Task requirements: Your answer should be the lines below from the one with "the cycle gains" to the one with "GpSimd to ScalarE.", both included, given again exactly and with nothing added.

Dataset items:
☆ ☆ ☆ ☆ ☆

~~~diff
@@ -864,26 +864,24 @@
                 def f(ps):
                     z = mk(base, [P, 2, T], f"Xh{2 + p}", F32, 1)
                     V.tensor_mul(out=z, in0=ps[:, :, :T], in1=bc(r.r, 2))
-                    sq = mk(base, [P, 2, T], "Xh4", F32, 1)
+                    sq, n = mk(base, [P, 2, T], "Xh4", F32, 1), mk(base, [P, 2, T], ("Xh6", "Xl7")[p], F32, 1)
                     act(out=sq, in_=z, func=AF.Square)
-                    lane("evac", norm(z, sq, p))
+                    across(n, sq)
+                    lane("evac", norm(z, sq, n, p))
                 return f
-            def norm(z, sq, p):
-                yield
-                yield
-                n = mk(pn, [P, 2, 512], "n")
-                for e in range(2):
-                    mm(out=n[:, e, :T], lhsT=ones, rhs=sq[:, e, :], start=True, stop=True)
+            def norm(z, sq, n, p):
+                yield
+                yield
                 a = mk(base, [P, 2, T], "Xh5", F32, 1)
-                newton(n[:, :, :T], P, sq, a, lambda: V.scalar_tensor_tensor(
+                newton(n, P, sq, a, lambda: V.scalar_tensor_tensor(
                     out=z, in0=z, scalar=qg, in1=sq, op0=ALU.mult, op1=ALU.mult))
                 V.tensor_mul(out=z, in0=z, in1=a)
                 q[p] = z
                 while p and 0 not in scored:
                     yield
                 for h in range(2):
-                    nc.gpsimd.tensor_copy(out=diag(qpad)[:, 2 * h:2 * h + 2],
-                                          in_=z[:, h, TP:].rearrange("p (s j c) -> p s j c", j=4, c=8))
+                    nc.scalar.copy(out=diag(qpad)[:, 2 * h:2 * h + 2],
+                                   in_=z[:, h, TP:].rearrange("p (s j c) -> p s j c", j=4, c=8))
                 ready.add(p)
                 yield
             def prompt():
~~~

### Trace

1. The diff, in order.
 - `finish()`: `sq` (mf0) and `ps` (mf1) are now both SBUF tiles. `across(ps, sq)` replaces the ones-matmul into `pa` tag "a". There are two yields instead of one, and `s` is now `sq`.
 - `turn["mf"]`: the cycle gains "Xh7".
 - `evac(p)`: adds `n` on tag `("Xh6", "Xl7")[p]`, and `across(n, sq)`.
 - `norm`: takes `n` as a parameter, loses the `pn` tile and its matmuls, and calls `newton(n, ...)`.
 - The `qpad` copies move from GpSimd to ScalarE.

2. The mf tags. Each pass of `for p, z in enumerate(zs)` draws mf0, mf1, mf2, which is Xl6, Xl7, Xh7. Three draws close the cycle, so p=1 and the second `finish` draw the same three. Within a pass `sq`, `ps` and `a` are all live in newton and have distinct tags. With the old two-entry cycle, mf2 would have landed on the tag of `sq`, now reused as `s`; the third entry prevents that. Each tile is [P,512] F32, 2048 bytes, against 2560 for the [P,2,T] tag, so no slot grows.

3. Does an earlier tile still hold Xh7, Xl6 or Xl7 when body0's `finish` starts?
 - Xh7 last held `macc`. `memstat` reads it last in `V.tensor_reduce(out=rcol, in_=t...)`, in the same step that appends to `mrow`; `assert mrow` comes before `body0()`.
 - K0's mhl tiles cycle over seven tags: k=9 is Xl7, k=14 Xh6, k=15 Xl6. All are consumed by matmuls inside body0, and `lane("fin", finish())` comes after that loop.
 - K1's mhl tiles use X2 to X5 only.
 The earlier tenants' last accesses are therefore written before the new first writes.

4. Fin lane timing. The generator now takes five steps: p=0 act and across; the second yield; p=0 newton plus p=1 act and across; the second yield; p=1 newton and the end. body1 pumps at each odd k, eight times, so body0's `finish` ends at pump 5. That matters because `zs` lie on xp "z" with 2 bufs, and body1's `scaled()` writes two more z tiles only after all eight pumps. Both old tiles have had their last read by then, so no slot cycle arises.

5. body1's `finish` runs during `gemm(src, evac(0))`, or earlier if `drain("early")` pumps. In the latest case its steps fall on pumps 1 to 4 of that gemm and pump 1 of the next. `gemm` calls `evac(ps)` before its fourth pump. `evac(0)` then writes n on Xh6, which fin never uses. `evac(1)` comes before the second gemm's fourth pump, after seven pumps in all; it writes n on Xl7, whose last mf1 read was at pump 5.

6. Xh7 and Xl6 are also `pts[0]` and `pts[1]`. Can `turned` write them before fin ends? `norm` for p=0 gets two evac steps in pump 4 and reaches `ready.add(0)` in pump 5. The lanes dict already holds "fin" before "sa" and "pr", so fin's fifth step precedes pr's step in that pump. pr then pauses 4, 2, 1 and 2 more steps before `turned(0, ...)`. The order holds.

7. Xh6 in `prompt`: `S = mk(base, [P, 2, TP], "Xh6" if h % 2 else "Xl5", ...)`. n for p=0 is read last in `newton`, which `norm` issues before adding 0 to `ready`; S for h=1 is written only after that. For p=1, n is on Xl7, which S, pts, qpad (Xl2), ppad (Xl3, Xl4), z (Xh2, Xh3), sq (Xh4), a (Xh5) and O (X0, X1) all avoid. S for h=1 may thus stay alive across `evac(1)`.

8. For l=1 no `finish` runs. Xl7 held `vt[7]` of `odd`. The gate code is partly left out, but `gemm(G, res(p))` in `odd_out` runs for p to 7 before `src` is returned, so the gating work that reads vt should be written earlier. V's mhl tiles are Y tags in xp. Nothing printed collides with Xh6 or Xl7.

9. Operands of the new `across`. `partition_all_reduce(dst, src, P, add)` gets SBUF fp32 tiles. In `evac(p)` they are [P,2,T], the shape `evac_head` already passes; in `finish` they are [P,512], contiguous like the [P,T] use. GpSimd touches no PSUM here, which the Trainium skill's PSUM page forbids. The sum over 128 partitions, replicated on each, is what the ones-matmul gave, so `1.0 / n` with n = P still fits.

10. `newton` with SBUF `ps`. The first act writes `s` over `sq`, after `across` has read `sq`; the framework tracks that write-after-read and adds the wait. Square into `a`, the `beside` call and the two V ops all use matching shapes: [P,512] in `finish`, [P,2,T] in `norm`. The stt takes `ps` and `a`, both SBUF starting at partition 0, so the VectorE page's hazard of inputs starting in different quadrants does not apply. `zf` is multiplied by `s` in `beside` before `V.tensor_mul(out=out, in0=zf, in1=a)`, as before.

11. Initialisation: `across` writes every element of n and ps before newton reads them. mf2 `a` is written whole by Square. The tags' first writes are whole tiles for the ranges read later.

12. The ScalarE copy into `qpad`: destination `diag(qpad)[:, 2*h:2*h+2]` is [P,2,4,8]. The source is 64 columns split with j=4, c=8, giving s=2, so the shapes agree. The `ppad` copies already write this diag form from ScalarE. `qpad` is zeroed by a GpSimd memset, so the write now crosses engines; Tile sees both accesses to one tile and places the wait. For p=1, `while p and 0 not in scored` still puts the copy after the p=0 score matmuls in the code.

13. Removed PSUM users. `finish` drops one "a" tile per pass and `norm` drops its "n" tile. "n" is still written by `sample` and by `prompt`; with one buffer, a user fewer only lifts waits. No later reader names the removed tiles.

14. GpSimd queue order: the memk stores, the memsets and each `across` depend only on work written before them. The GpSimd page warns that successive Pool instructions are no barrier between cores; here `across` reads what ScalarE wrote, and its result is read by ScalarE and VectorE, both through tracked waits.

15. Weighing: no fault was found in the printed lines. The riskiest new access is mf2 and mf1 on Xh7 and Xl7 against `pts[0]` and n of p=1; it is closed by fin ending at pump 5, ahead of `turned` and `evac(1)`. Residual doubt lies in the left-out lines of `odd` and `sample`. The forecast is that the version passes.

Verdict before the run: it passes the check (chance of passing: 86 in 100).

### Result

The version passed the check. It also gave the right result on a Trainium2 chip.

☆ ☆ ☆ ☆ ☆

Solution to this exercise:
 - `turn["mf"]`: the cycle gains "Xh7".
 - `evac(p)`: adds `n` on tag `("Xh6", "Xl7")[p]`, and `across(n, sq)`.
 - `norm`: takes `n` as a parameter, loses the `pn` tile and its matmuls, and calls `newton(n, ...)`.
 - The `qpad` copies move from GpSimd to ScalarE.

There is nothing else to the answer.